Goal of the exercise
Go through the data and tally the lines that hold the string "DEPTH". Reply with the total alone.

(Beginning of Data for analysis)

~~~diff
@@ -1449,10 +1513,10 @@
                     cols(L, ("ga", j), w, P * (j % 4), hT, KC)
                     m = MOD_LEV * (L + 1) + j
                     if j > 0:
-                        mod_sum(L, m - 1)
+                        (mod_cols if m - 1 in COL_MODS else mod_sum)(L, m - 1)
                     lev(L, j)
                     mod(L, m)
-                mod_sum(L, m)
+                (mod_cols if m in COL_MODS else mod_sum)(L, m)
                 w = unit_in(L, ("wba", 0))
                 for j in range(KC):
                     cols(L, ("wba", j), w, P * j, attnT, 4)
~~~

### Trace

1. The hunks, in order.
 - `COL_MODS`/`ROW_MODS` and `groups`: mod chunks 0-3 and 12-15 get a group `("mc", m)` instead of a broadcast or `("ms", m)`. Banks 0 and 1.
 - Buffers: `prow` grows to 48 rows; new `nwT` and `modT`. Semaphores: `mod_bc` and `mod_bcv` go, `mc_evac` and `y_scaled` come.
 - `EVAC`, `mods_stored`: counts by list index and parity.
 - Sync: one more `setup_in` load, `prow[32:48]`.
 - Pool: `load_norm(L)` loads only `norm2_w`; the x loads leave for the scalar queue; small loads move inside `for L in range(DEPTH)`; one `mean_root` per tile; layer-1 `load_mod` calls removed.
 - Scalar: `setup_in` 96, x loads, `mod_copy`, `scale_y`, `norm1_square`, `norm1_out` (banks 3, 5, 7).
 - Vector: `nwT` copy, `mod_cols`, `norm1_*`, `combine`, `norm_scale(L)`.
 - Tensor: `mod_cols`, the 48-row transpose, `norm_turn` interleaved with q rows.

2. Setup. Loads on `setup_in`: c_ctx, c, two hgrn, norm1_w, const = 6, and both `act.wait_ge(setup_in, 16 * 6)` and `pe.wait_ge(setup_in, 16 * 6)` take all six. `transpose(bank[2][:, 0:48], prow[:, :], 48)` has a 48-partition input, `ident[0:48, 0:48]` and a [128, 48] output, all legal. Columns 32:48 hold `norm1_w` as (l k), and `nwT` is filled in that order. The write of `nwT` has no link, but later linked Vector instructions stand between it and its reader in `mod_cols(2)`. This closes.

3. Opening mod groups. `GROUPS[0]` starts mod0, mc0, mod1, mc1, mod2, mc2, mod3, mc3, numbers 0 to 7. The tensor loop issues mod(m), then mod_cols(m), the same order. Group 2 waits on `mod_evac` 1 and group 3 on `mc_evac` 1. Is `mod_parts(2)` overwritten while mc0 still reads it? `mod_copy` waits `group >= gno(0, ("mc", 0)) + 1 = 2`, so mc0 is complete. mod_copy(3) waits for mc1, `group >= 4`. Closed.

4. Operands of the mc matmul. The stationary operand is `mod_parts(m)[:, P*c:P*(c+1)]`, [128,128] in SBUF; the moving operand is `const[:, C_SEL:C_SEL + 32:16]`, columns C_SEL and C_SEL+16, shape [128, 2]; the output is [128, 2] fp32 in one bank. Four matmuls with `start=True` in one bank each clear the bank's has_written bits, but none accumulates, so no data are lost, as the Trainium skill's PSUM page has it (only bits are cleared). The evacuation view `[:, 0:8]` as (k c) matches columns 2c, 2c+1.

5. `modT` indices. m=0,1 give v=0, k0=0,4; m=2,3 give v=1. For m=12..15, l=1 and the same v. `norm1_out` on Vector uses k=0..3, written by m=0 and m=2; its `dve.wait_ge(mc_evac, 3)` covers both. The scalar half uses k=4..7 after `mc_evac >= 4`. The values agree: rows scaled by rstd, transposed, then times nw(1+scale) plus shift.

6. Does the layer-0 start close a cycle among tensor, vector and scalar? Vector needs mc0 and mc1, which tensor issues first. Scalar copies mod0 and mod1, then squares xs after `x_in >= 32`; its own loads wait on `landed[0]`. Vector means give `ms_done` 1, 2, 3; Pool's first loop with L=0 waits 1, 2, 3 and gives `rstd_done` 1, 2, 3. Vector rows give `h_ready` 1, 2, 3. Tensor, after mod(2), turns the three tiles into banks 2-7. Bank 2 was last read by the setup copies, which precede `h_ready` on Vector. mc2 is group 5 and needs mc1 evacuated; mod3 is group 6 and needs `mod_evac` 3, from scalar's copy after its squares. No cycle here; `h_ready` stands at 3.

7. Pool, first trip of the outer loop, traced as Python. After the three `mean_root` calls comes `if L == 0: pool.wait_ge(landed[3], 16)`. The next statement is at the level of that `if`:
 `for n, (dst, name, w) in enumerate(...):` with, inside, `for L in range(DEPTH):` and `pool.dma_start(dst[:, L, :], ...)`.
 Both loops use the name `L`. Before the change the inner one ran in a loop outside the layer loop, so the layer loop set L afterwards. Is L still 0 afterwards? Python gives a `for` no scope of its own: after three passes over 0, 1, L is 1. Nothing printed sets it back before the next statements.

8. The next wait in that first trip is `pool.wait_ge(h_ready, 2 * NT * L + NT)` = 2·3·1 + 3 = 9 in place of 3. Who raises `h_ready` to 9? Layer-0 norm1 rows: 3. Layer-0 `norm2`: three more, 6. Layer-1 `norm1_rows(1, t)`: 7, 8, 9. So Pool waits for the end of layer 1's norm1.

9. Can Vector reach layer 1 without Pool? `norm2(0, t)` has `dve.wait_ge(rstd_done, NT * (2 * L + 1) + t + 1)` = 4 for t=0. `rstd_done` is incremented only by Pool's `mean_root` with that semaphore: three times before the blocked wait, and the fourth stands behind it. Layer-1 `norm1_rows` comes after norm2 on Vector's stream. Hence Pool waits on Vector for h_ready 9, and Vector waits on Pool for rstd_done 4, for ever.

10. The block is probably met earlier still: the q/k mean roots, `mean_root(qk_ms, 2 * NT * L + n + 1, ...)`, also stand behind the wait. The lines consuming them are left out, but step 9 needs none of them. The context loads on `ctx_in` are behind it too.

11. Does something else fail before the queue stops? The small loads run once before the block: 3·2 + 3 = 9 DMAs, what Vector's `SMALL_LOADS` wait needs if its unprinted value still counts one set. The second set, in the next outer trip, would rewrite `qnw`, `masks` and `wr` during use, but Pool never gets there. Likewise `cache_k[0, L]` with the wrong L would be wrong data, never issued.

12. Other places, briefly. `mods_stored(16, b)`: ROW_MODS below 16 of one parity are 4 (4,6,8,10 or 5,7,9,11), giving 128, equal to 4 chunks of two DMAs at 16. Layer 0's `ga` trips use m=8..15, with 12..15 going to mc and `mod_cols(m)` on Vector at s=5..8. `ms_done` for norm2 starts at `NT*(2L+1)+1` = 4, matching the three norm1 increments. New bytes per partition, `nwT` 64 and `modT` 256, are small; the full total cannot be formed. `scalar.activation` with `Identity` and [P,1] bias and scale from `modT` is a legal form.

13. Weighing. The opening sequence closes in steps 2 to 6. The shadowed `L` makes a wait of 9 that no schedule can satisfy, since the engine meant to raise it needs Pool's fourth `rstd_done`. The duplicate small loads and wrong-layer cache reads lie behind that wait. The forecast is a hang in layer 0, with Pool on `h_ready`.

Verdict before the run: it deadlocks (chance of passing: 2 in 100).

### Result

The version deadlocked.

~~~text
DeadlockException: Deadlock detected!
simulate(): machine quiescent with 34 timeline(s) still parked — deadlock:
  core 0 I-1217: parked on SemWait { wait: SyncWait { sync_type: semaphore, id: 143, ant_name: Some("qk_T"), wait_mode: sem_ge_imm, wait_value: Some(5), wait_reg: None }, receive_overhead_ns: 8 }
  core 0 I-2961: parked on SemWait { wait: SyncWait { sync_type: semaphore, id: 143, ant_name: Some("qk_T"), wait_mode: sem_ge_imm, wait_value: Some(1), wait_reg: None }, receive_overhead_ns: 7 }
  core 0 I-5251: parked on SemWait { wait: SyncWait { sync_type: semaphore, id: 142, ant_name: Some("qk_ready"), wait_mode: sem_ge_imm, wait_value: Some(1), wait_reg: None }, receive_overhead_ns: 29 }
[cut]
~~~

(End of Data for analysis)

Reply
2